→ Exercise instructions: For the entries below, repeat exactly each line starting with the one that contains "for h, lane" and going on through the one that contains "s.give(6 + h, lane)", and no others.

→ Records shown:
※

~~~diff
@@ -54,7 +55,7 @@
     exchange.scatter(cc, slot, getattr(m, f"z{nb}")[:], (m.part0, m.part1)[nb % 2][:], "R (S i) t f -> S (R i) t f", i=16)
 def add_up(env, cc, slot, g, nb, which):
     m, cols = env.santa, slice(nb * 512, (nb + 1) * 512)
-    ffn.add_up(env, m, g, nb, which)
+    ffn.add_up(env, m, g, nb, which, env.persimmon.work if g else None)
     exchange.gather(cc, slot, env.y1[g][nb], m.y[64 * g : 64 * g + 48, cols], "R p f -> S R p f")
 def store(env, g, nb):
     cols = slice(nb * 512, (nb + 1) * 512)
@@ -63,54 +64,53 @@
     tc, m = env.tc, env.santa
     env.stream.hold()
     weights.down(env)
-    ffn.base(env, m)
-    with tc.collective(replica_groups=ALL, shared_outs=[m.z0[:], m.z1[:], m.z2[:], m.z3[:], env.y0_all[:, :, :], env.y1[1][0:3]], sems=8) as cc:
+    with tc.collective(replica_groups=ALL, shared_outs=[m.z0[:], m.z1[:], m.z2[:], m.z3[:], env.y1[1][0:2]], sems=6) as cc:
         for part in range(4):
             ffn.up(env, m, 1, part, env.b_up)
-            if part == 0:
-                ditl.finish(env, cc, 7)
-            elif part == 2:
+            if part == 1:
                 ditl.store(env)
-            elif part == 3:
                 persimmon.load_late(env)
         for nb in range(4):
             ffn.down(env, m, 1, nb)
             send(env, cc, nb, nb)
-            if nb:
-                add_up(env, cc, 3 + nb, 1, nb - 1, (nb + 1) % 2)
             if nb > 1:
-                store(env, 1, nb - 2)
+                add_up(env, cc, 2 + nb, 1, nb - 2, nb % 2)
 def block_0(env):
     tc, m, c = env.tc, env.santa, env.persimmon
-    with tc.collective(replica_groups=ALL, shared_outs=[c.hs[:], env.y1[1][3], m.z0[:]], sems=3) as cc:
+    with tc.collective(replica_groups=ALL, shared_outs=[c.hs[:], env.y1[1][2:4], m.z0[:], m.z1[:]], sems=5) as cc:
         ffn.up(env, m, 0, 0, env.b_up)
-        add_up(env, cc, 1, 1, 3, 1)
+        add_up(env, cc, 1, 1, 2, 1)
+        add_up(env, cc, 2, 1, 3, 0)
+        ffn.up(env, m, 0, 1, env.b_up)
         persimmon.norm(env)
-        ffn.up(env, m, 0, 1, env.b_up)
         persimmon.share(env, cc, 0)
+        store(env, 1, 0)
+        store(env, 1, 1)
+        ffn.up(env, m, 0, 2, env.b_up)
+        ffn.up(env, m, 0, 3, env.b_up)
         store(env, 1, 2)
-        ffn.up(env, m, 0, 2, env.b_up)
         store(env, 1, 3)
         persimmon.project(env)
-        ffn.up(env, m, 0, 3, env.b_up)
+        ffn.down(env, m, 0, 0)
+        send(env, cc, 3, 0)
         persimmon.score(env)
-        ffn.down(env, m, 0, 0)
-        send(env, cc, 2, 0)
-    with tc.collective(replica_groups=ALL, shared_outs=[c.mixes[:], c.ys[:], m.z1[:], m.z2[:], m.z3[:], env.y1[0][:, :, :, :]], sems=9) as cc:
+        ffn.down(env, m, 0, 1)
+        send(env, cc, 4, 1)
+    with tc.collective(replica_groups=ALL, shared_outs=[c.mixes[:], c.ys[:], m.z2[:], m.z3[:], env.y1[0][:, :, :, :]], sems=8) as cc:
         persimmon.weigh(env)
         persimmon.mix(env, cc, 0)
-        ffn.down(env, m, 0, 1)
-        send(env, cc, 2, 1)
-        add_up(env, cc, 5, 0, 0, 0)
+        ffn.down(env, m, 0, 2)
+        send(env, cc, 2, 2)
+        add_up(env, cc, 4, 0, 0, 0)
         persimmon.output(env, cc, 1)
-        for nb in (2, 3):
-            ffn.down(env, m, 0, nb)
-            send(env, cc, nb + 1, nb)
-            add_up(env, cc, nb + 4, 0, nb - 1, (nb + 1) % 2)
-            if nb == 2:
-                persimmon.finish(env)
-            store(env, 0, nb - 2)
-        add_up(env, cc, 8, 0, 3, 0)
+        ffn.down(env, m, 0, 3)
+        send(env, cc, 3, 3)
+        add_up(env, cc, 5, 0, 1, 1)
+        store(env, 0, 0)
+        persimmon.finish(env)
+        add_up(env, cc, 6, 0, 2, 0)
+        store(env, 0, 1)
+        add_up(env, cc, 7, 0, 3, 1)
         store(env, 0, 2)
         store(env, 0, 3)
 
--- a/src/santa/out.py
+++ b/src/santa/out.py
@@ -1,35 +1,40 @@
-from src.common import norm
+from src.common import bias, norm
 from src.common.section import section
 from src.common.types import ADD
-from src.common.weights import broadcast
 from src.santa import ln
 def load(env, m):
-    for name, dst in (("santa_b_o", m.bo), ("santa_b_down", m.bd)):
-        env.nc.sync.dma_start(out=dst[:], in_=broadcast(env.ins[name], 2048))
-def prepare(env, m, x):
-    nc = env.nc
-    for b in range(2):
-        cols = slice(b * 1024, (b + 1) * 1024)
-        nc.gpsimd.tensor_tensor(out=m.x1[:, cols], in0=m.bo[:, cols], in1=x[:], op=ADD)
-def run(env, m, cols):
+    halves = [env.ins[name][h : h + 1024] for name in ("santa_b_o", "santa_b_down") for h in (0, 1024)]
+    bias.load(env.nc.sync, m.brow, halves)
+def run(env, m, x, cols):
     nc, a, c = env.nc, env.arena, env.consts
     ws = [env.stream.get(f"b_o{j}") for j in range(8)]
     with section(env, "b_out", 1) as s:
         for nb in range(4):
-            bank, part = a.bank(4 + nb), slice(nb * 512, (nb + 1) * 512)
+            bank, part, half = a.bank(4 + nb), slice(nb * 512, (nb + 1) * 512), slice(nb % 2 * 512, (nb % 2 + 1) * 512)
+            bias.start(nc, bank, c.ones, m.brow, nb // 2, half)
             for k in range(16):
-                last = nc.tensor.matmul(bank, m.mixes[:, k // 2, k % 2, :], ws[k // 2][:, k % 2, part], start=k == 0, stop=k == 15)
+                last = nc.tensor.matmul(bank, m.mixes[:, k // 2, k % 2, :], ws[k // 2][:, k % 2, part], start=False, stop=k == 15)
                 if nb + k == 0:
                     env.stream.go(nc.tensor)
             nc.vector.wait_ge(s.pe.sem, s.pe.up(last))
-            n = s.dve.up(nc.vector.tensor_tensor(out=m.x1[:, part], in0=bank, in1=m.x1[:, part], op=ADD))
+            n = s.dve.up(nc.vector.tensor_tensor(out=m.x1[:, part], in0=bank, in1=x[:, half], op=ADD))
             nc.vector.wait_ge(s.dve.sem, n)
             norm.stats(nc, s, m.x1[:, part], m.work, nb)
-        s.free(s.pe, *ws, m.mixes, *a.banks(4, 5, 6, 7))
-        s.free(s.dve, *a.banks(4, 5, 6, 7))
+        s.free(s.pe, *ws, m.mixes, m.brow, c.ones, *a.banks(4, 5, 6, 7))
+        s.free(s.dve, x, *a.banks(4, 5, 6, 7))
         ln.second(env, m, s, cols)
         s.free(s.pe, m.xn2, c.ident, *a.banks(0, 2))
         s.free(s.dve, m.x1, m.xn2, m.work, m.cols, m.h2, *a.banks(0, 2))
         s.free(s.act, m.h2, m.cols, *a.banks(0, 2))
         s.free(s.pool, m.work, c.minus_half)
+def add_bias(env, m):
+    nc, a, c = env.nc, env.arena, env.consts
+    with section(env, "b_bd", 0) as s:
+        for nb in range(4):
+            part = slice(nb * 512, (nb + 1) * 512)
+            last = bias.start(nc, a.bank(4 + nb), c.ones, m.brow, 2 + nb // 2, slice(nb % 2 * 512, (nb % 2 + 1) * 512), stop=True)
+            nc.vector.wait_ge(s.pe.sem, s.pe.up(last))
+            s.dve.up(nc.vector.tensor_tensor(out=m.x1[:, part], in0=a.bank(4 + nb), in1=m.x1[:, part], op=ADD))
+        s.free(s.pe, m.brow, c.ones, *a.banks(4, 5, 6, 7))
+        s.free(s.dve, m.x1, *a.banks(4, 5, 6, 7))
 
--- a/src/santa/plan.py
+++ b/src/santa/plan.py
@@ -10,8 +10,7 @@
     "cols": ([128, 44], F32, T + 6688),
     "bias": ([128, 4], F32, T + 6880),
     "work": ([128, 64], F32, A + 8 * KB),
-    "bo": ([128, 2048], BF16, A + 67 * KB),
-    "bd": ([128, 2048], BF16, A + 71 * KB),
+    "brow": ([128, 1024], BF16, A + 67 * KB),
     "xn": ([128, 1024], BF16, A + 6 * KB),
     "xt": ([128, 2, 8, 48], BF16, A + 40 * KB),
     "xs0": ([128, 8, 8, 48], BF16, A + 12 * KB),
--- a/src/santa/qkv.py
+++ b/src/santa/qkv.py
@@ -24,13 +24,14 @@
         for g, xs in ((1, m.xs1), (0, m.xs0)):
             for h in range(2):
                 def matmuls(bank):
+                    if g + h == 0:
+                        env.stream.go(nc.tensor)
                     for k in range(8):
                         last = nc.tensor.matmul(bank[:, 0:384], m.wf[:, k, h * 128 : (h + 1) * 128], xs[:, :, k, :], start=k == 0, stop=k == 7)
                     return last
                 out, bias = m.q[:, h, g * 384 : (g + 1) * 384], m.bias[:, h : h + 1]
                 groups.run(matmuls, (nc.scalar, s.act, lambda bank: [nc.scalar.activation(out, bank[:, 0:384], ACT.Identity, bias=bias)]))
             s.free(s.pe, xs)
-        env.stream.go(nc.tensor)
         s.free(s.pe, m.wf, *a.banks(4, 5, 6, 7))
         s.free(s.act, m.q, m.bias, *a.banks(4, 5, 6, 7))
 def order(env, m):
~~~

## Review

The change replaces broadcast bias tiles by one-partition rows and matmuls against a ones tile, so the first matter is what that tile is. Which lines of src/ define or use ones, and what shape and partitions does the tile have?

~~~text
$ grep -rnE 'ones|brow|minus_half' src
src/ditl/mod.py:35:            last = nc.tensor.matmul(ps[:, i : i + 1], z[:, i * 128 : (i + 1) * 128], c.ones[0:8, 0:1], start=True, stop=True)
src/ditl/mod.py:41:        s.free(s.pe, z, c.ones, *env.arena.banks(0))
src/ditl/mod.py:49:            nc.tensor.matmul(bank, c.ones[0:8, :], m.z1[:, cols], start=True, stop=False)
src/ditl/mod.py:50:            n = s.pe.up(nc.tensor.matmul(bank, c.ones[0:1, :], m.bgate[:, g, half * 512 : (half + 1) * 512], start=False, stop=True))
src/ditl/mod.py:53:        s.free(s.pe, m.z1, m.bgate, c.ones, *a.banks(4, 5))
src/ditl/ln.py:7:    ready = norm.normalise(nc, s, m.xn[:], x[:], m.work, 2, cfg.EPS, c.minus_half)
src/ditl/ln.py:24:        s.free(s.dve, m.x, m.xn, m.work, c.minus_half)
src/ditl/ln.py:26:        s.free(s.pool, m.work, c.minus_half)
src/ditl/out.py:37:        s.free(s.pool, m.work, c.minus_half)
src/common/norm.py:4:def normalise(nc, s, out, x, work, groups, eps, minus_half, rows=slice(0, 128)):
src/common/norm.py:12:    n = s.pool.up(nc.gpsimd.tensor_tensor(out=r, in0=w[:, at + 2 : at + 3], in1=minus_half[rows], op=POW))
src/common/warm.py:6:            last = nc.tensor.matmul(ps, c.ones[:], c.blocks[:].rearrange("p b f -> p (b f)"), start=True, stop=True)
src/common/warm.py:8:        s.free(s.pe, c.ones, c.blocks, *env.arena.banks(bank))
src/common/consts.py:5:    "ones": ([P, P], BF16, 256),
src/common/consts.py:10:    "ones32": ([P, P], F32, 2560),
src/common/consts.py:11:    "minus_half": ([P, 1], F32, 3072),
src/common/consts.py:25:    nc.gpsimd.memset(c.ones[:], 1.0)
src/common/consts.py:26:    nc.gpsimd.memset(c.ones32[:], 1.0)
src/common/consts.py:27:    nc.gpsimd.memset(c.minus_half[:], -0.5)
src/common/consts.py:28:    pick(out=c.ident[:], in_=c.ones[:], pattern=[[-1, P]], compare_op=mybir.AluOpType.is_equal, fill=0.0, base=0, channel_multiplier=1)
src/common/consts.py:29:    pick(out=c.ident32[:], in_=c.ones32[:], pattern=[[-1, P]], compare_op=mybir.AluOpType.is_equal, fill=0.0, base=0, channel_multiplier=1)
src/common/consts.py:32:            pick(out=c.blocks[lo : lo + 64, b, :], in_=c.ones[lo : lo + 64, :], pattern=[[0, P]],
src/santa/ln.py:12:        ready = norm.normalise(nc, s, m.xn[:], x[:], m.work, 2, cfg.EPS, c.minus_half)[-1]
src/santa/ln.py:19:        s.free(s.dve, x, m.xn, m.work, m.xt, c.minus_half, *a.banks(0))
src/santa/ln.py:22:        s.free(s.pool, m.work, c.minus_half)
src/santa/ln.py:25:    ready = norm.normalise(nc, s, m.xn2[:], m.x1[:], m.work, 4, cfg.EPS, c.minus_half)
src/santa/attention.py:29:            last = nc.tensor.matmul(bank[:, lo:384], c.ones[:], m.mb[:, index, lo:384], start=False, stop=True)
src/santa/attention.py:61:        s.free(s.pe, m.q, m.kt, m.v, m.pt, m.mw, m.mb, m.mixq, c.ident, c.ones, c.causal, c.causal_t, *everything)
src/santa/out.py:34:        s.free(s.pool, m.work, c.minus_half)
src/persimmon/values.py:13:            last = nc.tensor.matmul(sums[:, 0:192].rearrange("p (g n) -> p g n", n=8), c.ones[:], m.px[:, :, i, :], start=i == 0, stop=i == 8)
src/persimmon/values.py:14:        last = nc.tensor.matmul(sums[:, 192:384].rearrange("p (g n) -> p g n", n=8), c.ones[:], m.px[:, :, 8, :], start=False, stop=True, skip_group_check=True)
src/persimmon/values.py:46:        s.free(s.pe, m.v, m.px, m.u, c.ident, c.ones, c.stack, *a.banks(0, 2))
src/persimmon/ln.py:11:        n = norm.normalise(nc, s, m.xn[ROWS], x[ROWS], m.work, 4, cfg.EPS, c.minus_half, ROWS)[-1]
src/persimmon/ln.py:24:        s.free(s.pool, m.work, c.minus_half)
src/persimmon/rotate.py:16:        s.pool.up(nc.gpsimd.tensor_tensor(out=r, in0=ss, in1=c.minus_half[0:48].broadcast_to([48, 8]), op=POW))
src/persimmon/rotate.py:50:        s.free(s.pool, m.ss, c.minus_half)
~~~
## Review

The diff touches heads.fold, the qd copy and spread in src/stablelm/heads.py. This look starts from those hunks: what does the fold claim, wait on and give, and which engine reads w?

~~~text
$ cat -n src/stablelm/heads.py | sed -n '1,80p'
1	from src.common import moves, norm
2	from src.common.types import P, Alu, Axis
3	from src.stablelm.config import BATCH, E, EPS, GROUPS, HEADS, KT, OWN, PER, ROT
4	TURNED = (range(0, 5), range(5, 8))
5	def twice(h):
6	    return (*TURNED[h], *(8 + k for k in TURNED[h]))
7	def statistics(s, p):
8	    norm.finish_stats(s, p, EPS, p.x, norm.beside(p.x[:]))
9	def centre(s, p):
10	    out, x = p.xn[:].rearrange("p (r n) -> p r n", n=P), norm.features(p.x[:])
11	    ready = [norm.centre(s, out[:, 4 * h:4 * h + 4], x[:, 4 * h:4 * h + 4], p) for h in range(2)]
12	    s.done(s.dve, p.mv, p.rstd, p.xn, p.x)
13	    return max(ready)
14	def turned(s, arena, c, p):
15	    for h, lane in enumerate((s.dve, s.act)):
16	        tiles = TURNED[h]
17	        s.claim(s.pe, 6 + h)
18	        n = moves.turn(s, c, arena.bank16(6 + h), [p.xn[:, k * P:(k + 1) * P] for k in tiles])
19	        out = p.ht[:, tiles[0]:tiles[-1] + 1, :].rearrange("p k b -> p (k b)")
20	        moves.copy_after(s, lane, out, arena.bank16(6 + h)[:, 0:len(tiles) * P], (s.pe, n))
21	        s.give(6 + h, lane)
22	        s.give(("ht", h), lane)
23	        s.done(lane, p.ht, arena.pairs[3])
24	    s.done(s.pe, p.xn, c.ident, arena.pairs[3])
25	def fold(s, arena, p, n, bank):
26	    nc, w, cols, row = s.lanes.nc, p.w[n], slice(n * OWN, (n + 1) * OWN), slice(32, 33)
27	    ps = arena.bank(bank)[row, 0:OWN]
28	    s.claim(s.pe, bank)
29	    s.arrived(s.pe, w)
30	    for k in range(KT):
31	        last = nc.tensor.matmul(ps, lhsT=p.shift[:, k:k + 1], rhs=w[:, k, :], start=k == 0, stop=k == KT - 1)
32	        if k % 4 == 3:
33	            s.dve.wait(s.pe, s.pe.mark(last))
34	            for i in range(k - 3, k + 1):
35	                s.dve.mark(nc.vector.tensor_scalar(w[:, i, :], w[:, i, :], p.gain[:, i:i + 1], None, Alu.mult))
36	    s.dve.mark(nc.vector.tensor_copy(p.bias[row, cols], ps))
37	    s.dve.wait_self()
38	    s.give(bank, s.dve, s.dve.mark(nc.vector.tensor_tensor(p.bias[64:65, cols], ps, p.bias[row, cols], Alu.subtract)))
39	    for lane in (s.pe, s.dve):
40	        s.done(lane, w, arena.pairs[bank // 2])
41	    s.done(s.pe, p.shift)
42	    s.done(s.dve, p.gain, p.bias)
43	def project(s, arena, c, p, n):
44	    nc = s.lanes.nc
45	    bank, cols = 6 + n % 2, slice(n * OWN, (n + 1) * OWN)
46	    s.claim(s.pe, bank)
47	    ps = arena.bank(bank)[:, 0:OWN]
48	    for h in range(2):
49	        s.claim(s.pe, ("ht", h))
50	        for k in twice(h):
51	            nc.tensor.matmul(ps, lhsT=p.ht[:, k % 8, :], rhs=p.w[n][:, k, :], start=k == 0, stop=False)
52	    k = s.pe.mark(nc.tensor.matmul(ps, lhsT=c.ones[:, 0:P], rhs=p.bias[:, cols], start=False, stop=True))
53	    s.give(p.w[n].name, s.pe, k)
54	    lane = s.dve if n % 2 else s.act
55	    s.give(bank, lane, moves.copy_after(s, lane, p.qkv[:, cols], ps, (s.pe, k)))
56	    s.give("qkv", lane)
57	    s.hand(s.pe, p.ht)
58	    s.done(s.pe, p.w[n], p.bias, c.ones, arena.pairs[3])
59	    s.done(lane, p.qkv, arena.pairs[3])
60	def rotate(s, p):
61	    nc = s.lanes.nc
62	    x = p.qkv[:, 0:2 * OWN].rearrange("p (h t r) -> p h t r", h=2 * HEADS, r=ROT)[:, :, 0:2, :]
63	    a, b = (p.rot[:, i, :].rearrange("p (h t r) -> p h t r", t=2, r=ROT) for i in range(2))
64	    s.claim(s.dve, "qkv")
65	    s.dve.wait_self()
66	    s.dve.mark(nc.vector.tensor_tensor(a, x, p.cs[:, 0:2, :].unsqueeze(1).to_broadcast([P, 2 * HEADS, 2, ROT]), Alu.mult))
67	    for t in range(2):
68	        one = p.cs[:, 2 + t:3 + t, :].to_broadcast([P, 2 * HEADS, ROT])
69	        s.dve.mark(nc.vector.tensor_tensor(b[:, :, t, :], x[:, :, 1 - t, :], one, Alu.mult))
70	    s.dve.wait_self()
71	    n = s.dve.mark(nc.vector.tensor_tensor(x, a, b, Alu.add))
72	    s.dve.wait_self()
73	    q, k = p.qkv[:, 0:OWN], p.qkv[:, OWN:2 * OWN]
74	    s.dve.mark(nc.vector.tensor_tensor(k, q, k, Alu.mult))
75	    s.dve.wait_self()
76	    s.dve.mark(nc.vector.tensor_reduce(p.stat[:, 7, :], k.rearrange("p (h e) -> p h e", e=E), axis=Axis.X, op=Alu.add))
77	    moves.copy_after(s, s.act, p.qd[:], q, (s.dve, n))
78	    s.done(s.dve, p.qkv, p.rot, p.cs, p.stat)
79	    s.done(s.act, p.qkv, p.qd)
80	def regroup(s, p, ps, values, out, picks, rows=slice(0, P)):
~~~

※

→ Worked solution:
15	    for h, lane in enumerate((s.dve, s.act)):
16	        tiles = TURNED[h]
17	        s.claim(s.pe, 6 + h)
18	        n = moves.turn(s, c, arena.bank16(6 + h), [p.xn[:, k * P:(k + 1) * P] for k in tiles])
19	        out = p.ht[:, tiles[0]:tiles[-1] + 1, :].rearrange("p k b -> p (k b)")
20	        moves.copy_after(s, lane, out, arena.bank16(6 + h)[:, 0:len(tiles) * P], (s.pe, n))
21	        s.give(6 + h, lane)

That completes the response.